Stored records:
[Start of Attachment]
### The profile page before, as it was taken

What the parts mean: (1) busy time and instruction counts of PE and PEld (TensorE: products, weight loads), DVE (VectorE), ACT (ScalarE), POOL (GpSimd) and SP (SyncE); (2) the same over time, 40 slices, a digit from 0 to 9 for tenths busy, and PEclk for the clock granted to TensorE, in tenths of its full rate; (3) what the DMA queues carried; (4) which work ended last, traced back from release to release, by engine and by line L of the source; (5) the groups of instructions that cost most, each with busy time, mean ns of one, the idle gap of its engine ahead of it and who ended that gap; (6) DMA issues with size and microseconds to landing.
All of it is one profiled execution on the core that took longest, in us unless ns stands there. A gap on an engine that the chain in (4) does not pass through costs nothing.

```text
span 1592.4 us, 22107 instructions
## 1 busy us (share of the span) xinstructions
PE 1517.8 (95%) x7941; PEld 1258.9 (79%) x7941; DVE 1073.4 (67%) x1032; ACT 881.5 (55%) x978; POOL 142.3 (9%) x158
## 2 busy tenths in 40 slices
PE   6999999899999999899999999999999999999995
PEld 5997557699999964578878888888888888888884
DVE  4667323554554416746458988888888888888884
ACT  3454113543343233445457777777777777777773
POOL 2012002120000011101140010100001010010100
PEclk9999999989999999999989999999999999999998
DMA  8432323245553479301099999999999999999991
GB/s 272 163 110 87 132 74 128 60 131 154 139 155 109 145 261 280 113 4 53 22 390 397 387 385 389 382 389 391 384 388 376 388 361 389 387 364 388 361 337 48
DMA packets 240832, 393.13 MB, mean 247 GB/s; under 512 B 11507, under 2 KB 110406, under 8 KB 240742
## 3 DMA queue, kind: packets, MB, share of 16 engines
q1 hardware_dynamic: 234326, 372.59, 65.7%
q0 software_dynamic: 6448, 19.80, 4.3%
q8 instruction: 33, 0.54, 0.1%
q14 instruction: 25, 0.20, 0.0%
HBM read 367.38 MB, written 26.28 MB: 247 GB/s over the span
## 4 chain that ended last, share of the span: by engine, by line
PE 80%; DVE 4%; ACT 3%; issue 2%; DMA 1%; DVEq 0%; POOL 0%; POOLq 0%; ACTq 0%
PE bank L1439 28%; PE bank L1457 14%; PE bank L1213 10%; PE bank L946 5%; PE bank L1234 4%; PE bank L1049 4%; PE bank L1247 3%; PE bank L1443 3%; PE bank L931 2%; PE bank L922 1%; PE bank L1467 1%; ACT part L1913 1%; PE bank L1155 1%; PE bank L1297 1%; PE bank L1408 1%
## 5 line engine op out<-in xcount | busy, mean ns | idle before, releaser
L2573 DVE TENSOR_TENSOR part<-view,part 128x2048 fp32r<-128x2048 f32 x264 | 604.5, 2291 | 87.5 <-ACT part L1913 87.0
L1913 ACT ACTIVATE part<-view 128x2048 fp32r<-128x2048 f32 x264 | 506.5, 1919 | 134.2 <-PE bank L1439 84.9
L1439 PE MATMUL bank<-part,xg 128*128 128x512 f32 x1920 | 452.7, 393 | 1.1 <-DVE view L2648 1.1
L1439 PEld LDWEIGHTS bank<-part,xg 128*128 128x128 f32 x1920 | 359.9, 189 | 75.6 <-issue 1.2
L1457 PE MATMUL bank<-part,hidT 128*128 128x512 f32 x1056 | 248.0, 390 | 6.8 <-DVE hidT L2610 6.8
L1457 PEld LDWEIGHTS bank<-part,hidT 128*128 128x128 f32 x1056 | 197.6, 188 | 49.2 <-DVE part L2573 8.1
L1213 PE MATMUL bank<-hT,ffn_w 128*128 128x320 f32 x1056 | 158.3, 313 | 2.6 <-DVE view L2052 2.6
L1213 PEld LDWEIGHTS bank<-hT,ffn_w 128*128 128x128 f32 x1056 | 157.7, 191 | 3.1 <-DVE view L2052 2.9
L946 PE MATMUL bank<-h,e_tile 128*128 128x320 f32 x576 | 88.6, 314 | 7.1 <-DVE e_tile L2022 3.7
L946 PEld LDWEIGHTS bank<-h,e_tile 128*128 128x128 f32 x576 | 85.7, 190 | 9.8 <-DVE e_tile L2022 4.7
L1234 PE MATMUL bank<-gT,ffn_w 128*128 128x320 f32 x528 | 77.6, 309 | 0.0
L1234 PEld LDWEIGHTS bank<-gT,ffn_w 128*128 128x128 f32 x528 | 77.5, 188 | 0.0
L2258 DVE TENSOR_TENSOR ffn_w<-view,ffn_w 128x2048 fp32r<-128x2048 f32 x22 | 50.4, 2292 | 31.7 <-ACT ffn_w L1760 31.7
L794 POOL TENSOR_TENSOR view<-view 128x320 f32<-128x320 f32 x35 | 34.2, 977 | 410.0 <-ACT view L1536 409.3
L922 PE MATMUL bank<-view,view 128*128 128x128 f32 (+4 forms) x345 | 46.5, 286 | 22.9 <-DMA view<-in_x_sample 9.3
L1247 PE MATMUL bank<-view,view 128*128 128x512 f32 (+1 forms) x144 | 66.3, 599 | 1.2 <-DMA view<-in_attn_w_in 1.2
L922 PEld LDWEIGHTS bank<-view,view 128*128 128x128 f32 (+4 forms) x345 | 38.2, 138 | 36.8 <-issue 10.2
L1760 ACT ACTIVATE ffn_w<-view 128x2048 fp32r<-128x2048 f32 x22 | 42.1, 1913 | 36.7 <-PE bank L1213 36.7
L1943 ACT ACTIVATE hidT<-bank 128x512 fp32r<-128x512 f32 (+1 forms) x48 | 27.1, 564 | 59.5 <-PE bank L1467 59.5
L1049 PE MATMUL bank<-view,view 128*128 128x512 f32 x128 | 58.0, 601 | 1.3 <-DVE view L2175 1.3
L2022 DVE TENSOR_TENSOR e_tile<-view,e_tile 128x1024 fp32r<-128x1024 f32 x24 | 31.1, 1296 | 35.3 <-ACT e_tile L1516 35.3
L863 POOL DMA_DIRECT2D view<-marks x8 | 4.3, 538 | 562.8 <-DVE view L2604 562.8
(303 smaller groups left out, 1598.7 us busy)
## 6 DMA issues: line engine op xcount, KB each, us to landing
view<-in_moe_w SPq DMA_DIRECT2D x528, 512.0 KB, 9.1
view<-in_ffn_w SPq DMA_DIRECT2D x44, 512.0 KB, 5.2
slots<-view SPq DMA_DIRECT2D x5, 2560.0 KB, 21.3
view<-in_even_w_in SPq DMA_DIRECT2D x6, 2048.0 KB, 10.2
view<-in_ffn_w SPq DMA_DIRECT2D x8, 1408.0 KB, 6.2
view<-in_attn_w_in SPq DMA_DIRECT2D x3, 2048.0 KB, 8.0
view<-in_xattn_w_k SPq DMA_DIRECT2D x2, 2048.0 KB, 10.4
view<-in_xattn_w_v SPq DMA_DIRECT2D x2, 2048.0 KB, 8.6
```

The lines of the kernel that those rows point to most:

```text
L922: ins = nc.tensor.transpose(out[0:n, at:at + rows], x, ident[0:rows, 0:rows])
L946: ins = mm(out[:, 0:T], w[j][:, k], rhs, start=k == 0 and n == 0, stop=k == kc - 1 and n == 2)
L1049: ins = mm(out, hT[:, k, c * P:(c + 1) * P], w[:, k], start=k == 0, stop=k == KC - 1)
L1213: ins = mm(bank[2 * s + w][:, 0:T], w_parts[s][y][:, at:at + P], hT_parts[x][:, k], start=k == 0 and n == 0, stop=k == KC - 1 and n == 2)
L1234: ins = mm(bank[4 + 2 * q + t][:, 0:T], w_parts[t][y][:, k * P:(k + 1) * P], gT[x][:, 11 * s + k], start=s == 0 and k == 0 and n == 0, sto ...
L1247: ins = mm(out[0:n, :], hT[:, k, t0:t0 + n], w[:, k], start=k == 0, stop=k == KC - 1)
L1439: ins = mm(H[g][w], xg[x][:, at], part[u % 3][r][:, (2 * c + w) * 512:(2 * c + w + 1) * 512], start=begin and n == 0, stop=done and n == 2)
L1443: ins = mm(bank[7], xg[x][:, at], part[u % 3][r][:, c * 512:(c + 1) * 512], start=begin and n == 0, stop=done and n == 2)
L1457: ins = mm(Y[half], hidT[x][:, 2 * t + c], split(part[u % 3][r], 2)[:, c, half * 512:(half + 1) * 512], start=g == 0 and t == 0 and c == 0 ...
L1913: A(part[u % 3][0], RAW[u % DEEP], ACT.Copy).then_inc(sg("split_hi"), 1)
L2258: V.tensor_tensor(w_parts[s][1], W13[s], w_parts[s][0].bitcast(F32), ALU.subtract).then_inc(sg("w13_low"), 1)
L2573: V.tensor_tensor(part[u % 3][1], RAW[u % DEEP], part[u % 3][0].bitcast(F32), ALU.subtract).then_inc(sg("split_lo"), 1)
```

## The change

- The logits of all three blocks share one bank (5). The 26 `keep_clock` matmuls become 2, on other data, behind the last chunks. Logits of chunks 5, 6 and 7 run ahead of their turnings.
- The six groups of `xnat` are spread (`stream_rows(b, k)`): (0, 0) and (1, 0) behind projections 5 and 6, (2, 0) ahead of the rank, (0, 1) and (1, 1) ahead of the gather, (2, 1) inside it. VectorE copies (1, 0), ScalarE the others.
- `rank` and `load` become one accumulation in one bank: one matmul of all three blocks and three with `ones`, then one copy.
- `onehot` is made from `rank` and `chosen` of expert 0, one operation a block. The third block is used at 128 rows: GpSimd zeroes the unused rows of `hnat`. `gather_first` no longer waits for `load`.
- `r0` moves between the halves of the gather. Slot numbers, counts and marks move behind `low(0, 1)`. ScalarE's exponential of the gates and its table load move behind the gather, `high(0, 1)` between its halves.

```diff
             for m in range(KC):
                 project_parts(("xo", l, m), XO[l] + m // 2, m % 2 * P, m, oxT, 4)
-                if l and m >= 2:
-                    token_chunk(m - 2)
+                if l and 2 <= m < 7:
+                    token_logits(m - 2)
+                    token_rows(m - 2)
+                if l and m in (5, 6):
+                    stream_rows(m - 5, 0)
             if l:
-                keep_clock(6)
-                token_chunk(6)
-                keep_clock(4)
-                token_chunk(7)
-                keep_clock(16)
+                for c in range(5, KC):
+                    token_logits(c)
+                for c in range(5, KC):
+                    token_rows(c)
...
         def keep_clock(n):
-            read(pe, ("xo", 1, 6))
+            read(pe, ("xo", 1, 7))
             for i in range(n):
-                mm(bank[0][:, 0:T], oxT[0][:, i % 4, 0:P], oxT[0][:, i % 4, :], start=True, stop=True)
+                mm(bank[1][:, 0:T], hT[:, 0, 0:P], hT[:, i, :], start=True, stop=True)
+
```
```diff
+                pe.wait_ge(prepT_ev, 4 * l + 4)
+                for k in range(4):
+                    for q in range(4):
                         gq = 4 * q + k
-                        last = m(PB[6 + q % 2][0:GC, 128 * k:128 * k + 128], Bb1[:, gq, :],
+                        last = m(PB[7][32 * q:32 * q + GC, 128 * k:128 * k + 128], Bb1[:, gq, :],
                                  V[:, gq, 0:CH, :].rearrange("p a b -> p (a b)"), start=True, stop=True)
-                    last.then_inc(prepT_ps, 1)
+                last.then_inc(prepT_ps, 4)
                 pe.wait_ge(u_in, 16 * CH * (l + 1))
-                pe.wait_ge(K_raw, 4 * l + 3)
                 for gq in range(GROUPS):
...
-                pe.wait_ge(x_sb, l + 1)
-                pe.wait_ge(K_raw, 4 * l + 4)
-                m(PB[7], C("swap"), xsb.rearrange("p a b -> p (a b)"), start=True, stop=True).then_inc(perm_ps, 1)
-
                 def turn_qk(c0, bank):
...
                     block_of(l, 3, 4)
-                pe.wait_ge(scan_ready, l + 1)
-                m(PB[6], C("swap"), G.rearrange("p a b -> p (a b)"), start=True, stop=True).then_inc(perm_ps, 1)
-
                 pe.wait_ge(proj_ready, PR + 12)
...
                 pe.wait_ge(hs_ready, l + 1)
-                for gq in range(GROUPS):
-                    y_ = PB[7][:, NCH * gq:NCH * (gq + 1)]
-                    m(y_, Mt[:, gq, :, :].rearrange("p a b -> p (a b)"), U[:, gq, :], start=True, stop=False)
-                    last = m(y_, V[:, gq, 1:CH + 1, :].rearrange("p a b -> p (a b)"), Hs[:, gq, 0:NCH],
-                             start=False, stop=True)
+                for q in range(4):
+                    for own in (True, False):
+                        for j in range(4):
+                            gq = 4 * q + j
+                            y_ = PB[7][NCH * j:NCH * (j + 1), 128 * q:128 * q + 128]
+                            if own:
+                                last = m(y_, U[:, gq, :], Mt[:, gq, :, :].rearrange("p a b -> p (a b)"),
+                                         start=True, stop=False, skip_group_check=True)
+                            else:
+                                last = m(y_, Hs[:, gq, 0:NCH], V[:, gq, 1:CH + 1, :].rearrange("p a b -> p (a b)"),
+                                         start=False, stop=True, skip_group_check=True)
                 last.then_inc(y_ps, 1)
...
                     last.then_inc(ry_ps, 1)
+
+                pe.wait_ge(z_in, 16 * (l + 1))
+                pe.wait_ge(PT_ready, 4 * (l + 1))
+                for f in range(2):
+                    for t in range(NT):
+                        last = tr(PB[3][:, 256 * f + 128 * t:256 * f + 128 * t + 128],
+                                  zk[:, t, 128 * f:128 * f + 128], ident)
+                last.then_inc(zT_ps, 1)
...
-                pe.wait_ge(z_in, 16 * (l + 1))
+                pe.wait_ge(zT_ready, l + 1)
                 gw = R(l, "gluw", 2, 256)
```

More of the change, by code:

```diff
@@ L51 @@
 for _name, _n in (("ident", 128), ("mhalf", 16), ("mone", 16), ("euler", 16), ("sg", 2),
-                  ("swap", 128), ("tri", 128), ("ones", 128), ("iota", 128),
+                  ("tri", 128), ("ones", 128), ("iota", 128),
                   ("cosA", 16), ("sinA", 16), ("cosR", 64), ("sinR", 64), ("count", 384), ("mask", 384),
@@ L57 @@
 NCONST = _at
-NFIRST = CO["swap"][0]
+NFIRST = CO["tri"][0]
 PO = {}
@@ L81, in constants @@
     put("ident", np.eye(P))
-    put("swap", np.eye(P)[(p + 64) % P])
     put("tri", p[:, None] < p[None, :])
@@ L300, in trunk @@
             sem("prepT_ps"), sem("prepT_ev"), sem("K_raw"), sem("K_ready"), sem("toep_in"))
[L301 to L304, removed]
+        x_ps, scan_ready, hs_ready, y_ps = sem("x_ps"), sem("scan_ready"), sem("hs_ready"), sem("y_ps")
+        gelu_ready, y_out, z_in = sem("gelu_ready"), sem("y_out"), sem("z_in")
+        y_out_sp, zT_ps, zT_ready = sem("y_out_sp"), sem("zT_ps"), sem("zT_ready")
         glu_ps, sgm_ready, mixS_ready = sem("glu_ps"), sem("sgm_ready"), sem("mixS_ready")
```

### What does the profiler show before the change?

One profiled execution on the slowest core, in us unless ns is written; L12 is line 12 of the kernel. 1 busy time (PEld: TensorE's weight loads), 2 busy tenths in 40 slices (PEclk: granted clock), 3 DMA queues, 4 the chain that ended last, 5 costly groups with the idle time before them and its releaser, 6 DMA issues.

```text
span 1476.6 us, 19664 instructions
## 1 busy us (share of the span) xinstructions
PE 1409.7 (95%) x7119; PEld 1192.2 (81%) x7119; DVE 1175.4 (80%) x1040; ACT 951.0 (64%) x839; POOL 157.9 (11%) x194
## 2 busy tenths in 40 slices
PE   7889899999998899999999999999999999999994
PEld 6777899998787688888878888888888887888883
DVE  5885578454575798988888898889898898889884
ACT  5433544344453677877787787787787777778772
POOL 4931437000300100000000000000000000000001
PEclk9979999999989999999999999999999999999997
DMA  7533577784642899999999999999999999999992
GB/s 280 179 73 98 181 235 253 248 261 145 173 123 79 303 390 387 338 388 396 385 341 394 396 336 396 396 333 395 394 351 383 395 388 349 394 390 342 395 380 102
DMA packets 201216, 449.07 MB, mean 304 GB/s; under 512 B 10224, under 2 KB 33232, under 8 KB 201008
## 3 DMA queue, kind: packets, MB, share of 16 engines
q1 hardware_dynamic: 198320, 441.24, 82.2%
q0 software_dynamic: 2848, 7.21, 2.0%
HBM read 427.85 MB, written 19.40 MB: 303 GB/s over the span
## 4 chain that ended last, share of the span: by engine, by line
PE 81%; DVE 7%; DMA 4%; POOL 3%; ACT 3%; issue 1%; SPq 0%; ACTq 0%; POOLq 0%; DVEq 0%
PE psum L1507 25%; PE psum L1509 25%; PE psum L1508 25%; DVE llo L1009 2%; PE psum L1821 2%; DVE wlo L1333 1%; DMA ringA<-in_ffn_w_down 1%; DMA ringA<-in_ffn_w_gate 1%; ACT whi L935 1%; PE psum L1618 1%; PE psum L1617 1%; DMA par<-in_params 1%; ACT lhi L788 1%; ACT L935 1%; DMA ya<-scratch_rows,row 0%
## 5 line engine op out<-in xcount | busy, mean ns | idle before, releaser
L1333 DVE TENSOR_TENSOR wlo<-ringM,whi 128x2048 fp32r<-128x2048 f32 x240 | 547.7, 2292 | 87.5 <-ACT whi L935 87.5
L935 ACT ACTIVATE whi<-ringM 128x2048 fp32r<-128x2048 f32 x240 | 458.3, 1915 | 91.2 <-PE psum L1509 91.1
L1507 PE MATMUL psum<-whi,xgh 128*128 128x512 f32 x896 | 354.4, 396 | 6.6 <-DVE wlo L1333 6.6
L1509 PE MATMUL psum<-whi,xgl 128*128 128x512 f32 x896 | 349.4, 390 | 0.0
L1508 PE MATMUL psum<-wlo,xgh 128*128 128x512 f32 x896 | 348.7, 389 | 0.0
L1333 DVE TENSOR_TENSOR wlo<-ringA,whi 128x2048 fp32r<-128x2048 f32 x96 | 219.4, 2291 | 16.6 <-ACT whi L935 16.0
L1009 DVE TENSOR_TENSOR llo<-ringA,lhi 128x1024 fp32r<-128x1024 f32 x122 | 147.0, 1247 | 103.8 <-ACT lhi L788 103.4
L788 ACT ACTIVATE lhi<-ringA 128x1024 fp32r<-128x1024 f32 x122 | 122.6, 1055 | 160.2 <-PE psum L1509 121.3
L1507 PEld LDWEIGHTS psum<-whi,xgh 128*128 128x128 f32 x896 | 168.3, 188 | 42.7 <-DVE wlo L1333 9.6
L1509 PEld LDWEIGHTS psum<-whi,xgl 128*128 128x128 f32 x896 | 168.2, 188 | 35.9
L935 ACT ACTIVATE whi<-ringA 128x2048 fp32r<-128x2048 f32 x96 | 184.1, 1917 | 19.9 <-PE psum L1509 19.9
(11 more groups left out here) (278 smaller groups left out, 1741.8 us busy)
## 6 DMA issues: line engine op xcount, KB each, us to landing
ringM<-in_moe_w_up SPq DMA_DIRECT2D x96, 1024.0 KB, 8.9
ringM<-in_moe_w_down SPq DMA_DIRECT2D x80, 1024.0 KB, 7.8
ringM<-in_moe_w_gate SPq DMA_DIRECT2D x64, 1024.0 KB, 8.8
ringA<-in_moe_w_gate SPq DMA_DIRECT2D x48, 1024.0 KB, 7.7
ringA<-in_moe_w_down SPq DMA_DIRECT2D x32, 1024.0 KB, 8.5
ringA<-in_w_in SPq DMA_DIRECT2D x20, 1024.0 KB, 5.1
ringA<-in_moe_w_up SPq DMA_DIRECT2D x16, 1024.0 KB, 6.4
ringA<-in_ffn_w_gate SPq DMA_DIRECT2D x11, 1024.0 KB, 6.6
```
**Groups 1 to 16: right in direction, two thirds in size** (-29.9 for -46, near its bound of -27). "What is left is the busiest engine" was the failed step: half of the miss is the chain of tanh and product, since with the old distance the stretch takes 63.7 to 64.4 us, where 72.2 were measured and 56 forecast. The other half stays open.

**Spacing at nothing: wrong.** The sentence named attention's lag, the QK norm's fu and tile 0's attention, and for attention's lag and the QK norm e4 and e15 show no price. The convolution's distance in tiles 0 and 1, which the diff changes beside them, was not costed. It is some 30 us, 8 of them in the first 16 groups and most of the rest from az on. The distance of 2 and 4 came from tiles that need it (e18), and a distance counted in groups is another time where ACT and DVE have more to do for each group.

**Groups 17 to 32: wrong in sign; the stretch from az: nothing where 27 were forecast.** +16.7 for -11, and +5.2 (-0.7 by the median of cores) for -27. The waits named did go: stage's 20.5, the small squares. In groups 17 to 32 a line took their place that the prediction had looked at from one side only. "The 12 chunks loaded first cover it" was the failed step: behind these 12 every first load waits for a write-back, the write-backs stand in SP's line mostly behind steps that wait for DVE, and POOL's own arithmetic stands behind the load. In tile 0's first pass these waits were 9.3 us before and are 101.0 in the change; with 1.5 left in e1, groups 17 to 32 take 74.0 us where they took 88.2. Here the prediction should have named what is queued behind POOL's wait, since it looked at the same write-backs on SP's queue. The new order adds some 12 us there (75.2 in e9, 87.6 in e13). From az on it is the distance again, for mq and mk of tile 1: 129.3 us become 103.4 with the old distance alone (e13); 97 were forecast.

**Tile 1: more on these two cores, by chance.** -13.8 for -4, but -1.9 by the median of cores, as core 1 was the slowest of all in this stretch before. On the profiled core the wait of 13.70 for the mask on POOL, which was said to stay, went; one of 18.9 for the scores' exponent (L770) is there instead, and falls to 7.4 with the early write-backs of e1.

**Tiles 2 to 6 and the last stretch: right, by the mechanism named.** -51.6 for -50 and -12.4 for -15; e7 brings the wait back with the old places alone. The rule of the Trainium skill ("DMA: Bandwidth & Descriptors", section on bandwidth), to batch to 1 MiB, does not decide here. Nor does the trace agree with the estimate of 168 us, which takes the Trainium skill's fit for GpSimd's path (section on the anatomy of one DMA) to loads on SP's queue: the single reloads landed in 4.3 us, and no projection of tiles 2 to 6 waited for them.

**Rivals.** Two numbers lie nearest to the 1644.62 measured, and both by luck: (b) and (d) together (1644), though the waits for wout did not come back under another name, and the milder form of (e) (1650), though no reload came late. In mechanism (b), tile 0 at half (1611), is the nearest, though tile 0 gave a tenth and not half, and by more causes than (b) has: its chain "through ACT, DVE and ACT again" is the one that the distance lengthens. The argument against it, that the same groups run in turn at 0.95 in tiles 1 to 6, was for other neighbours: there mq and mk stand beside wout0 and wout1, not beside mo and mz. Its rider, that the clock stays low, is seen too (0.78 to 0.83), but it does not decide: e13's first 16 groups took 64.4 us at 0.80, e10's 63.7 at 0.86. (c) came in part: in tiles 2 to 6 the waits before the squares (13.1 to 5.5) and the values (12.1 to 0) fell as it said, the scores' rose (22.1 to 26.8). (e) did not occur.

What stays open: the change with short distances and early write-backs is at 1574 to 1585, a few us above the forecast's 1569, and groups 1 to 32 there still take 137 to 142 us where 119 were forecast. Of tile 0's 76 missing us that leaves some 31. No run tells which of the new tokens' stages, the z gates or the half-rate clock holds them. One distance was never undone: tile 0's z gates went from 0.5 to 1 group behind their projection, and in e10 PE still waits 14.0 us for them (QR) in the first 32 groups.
[End of Attachment]
Task directions: Find the word "forecast" in the entries above. Copy every line that has it.

Reply to the task:
**Groups 1 to 16: right in direction, two thirds in size** (-29.9 for -46, near its bound of -27). "What is left is the busiest engine" was the failed step: half of the miss is the chain of tanh and product, since with the old distance the stretch takes 63.7 to 64.4 us, where 72.2 were measured and 56 forecast. The other half stays open.
**Groups 17 to 32: wrong in sign; the stretch from az: nothing where 27 were forecast.** +16.7 for -11, and +5.2 (-0.7 by the median of cores) for -27. The waits named did go: stage's 20.5, the small squares. In groups 17 to 32 a line took their place that the prediction had looked at from one side only. "The 12 chunks loaded first cover it" was the failed step: behind these 12 every first load waits for a write-back, the write-backs stand in SP's line mostly behind steps that wait for DVE, and POOL's own arithmetic stands behind the load. In tile 0's first pass these waits were 9.3 us before and are 101.0 in the change; with 1.5 left in e1, groups 17 to 32 take 74.0 us where they took 88.2. Here the prediction should have named what is queued behind POOL's wait, since it looked at the same write-backs on SP's queue. The new order adds some 12 us there (75.2 in e9, 87.6 in e13). From az on it is the distance again, for mq and mk of tile 1: 129.3 us become 103.4 with the old distance alone (e13); 97 were forecast.
What stays open: the change with short distances and early write-backs is at 1574 to 1585, a few us above the forecast's 1569, and groups 1 to 32 there still take 137 to 142 us where 119 were forecast. Of tile 0's 76 missing us that leaves some 31. No run tells which of the new tokens' stages, the z gates or the half-rate clock holds them. One distance was never undone: tile 0's z gates went from 0.5 to 1 group behind their projection, and in e10 PE still waits 14.0 us for them (QR) in the first 32 groups.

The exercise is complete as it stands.